Entries taken from a collection:

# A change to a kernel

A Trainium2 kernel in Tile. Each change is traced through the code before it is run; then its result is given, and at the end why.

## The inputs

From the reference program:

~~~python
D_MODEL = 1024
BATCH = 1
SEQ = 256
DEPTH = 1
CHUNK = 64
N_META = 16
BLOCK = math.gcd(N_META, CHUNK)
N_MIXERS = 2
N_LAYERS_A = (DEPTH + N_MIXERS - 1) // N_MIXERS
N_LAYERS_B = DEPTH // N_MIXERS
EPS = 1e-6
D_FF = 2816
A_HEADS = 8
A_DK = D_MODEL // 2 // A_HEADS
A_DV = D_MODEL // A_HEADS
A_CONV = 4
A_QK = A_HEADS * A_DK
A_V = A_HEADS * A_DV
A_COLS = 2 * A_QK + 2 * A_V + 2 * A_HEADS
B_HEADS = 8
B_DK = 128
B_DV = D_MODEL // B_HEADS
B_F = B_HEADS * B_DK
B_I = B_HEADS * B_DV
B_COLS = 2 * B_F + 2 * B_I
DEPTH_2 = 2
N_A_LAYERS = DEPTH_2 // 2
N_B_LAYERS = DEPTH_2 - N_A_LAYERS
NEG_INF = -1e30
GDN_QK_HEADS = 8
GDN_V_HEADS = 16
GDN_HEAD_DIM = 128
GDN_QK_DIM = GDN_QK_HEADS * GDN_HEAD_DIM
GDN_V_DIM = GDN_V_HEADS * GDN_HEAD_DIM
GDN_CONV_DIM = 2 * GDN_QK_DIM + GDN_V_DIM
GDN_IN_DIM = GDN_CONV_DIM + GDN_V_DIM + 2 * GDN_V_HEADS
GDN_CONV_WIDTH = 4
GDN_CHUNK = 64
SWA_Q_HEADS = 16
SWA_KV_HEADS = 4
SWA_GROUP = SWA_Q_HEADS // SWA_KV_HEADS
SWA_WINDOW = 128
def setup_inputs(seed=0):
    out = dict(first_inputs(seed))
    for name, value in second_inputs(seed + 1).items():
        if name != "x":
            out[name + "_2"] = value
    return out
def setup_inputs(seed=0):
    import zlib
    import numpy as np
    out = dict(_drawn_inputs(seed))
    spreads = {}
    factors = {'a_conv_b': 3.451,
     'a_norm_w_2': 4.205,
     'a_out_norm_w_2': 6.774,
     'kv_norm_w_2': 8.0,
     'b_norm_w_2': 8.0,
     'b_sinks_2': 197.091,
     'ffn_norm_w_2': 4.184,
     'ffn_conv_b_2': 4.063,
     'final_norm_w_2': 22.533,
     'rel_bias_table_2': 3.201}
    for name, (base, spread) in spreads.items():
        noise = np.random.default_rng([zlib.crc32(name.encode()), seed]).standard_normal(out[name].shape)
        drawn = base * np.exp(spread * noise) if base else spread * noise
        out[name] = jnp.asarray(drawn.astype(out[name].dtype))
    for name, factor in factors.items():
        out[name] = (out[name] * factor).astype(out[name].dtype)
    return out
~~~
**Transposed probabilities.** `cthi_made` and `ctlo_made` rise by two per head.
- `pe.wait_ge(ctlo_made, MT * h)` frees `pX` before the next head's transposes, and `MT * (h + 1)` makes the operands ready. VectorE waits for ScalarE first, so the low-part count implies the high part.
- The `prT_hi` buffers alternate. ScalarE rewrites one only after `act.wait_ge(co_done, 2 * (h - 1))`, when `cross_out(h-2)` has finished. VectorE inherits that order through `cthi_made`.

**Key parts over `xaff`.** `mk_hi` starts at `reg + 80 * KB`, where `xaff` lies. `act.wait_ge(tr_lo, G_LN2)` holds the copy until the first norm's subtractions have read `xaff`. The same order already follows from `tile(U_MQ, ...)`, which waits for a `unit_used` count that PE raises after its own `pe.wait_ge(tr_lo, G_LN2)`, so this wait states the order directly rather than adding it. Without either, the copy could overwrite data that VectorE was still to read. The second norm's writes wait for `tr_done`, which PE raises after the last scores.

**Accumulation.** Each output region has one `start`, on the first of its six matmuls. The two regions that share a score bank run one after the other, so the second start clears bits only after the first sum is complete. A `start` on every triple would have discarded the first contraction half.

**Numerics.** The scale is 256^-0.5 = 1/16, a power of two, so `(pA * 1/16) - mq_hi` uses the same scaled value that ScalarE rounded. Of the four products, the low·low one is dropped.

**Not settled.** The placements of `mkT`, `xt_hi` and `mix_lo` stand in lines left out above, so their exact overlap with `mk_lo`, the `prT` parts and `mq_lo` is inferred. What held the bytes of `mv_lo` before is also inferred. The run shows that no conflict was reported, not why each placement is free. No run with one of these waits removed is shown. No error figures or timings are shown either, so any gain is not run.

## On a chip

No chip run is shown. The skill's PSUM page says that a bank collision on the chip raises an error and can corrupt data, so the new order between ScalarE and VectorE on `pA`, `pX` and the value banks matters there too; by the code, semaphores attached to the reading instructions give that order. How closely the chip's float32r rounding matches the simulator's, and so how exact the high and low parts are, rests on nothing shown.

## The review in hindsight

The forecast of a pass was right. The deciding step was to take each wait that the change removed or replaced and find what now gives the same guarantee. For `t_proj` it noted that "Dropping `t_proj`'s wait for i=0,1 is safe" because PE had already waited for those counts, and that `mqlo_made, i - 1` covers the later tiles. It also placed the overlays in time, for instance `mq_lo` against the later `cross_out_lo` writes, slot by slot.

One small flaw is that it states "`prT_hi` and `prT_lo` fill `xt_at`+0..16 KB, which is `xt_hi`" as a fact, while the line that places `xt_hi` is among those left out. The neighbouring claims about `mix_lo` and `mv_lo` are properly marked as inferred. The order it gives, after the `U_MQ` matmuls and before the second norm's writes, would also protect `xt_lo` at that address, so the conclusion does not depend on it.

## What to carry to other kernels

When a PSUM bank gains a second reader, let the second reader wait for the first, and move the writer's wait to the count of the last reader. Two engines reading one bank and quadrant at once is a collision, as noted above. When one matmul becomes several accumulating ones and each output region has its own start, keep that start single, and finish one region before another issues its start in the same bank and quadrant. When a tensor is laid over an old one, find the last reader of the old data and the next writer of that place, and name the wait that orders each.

Your task:
Among the lines of the data, which ones contain the word "error"? Show them.

Completed task:
**Not settled.** The placements of `mkT`, `xt_hi` and `mix_lo` stand in lines left out above, so their exact overlap with `mk_lo`, the `prT` parts and `mq_lo` is inferred. What held the bytes of `mv_lo` before is also inferred. The run shows that no conflict was reported, not why each placement is free. No run with one of these waits removed is shown. No error figures or timings are shown either, so any gain is not run.
No chip run is shown. The skill's PSUM page says that a bank collision on the chip raises an error and can corrupt data, so the new order between ScalarE and VectorE on `pA`, `pX` and the value banks matters there too; by the code, semaphores attached to the reading instructions give that order. How closely the chip's float32r rounding matches the simulator's, and so how exact the high and low parts are, rests on nothing shown.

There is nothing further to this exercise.